_PROBLEM DESCRIPTION_
Pick out each line below containing "xcount".

□ □ □ □

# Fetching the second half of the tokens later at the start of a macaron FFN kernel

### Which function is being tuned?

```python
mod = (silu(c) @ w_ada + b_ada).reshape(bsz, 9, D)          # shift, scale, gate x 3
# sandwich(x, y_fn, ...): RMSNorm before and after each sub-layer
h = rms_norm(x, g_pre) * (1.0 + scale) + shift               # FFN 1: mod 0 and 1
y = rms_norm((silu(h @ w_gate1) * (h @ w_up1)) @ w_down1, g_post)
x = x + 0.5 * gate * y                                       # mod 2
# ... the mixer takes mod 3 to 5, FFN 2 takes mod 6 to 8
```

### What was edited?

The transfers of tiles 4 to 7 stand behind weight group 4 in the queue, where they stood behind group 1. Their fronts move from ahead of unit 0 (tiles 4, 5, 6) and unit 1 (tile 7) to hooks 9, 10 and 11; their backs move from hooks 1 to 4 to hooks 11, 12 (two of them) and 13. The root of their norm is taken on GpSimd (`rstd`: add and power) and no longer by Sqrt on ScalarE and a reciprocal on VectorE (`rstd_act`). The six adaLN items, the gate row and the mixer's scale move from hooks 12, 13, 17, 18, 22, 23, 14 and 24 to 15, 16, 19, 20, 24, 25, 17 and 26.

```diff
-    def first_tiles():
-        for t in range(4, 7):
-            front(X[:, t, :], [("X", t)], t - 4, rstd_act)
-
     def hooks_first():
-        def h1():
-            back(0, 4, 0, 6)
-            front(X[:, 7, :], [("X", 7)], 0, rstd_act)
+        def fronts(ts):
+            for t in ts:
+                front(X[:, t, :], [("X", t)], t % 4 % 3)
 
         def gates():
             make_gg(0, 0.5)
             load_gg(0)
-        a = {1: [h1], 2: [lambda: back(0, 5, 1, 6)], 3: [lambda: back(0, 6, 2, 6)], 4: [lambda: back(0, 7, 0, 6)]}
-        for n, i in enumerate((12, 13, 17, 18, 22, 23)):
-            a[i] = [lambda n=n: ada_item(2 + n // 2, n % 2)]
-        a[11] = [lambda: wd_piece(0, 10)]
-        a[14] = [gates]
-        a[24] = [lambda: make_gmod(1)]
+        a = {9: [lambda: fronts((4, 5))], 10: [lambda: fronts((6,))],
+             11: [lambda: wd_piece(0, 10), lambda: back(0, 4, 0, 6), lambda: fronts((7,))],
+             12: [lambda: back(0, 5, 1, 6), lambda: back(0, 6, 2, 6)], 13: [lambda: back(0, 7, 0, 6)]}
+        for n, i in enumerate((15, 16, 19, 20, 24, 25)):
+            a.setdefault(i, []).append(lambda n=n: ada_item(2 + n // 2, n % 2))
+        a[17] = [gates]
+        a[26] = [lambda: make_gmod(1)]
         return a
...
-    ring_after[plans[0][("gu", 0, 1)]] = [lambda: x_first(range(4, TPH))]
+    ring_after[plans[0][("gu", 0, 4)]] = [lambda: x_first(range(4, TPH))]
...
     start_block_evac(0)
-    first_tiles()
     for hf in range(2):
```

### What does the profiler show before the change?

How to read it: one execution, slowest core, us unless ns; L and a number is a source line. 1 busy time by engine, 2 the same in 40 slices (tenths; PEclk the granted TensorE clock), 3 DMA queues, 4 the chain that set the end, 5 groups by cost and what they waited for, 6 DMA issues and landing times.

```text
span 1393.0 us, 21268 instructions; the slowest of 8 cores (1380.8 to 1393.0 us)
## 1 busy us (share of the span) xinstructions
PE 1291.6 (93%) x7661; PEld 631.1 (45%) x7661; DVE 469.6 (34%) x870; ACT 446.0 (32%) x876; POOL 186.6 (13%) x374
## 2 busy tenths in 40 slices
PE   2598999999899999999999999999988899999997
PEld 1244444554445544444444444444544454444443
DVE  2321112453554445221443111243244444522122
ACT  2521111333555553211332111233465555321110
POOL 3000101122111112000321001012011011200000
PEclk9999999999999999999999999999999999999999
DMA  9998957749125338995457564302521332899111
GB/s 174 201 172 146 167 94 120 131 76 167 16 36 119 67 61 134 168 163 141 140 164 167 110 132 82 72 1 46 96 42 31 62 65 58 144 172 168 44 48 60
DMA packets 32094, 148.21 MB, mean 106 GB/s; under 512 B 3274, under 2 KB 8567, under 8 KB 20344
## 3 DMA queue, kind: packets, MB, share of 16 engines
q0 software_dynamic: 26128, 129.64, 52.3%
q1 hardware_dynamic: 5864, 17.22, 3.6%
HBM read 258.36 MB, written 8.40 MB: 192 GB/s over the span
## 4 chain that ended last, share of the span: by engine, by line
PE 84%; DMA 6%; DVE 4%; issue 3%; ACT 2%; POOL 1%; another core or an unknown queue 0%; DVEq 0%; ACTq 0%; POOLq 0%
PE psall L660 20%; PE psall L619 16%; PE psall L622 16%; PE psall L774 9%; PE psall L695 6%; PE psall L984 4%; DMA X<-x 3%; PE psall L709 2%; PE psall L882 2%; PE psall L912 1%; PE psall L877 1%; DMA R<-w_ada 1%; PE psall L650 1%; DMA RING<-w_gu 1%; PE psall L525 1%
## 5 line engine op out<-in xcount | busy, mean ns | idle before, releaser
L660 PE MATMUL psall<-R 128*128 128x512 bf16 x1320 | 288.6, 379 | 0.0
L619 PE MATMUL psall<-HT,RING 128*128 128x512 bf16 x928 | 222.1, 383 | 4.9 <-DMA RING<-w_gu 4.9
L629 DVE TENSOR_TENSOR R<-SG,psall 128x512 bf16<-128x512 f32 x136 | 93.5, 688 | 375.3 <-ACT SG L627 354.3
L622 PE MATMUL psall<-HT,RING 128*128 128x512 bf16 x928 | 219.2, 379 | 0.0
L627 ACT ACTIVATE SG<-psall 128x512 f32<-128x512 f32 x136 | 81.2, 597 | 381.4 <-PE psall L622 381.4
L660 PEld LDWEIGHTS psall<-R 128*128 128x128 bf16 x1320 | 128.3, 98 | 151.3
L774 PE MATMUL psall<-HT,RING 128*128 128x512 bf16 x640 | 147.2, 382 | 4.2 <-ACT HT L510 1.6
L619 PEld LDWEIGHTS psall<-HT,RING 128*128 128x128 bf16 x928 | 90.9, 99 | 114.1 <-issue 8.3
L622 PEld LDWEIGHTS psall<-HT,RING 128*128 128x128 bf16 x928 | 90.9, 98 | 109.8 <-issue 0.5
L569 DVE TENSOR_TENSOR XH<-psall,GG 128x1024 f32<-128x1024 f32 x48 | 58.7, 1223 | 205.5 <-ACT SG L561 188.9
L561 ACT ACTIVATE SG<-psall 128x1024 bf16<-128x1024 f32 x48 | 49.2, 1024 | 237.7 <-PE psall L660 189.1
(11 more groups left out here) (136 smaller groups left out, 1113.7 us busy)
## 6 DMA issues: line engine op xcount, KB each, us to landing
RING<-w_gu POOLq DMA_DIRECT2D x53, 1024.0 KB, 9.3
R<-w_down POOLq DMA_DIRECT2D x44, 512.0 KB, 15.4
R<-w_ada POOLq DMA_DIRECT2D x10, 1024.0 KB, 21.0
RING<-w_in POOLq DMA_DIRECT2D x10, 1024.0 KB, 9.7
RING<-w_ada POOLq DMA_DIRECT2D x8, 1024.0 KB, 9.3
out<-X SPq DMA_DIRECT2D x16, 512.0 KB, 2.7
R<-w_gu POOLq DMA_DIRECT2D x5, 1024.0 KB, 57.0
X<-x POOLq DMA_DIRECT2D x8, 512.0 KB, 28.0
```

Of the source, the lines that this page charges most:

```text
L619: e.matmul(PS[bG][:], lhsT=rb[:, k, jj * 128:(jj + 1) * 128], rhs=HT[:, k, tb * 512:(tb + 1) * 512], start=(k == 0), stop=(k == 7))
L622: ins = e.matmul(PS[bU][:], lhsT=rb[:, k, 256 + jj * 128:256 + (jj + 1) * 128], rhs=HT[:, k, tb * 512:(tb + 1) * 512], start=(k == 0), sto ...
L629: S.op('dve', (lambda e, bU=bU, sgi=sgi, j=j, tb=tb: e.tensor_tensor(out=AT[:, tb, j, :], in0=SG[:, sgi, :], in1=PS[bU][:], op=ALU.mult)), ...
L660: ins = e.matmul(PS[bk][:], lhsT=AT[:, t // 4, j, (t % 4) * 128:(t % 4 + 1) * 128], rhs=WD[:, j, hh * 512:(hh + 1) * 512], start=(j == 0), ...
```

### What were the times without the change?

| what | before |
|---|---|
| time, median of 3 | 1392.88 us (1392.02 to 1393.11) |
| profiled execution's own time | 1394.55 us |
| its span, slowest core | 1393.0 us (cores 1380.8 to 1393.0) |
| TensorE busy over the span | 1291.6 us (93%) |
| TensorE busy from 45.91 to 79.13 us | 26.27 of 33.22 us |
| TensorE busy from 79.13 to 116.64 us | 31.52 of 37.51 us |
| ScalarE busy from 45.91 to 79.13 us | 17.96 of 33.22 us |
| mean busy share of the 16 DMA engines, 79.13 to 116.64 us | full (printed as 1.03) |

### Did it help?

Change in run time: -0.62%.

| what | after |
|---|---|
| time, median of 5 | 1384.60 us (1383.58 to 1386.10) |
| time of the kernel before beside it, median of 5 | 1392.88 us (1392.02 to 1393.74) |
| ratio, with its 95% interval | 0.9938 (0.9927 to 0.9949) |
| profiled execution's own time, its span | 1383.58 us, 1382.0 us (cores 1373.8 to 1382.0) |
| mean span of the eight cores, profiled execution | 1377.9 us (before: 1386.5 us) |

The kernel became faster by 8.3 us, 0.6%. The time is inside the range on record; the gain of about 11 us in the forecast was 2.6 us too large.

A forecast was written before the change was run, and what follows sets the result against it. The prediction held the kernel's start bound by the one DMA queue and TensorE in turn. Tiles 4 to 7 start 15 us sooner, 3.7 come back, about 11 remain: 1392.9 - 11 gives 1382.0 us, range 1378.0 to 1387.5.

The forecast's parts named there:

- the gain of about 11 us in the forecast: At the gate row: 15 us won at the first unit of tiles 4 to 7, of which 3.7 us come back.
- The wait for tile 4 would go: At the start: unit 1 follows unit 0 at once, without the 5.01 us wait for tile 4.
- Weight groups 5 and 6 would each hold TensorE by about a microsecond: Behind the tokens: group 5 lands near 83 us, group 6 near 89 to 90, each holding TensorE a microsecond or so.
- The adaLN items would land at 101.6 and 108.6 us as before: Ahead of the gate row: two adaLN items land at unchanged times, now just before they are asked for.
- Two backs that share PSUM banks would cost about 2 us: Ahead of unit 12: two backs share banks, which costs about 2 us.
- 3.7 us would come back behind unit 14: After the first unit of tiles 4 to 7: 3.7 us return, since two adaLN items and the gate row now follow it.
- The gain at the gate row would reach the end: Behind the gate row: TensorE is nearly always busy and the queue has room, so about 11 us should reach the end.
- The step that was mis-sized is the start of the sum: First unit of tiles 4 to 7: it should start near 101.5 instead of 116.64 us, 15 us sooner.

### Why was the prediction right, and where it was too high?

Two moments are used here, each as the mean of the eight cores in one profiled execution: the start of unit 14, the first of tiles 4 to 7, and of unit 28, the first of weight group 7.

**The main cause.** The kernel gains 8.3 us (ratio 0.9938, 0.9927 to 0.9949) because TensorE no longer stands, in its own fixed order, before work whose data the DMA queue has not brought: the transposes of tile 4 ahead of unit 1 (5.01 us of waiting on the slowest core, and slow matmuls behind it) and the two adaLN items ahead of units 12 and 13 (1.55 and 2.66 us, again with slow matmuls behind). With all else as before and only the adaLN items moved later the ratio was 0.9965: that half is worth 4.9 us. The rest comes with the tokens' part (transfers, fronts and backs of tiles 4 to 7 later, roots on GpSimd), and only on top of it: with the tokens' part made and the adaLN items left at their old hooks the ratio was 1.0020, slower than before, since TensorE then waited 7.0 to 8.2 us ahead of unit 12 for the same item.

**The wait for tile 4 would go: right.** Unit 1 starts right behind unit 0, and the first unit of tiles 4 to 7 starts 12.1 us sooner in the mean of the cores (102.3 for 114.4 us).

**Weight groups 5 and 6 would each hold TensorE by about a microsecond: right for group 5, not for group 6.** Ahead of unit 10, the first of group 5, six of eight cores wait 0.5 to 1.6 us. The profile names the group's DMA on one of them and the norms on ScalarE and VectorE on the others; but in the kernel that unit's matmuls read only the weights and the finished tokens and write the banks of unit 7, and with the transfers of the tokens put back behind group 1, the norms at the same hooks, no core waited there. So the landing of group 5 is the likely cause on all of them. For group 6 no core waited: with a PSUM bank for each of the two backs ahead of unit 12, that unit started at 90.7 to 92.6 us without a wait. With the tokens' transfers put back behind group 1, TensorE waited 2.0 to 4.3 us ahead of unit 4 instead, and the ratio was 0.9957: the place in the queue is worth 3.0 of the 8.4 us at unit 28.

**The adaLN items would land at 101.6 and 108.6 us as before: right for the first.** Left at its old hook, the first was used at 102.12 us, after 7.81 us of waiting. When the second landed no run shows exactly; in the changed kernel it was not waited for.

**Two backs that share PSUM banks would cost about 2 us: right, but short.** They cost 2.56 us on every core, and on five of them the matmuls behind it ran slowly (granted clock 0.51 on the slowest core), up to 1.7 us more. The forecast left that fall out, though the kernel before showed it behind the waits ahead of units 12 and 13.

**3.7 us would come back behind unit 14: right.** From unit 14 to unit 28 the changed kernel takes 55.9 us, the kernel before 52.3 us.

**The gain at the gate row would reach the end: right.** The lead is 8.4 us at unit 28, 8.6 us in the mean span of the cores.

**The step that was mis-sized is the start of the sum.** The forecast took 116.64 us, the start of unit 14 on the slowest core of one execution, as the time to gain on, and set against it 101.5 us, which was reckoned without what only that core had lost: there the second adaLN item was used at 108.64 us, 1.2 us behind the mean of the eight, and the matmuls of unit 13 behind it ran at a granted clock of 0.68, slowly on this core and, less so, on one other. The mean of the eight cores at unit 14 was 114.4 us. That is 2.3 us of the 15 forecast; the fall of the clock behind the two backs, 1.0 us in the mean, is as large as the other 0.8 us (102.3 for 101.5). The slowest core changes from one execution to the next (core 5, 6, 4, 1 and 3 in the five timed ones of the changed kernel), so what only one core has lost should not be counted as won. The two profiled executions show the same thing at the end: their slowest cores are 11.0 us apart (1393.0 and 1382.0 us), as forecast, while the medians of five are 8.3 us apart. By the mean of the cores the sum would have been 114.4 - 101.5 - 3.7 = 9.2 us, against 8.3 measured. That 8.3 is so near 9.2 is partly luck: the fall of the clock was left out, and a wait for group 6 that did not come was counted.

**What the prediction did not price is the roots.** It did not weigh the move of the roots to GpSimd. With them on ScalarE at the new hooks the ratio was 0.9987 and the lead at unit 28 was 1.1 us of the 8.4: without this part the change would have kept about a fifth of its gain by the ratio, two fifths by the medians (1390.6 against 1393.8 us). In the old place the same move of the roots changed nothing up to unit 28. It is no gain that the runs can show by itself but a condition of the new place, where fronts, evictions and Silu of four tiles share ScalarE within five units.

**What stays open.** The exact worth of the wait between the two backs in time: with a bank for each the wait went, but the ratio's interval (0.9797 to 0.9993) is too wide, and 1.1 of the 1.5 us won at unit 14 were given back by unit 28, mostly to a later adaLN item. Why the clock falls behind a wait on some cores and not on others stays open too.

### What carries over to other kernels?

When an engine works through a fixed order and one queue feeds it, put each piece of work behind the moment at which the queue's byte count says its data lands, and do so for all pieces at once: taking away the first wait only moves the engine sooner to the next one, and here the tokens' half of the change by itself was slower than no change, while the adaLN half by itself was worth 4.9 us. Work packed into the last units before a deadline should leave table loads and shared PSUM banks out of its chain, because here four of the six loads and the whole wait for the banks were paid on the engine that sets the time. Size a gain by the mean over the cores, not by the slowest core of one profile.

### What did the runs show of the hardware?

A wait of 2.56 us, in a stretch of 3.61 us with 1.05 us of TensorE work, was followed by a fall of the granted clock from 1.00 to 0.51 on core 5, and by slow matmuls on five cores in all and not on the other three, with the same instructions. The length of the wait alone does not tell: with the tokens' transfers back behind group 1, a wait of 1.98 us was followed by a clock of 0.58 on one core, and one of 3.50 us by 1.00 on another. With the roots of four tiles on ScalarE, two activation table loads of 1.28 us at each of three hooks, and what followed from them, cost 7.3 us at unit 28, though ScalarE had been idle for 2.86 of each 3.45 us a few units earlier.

□ □ □ □

_RESPONSE TO THIS EXERCISE_
## 5 line engine op out<-in xcount | busy, mean ns | idle before, releaser
## 6 DMA issues: line engine op xcount, KB each, us to landing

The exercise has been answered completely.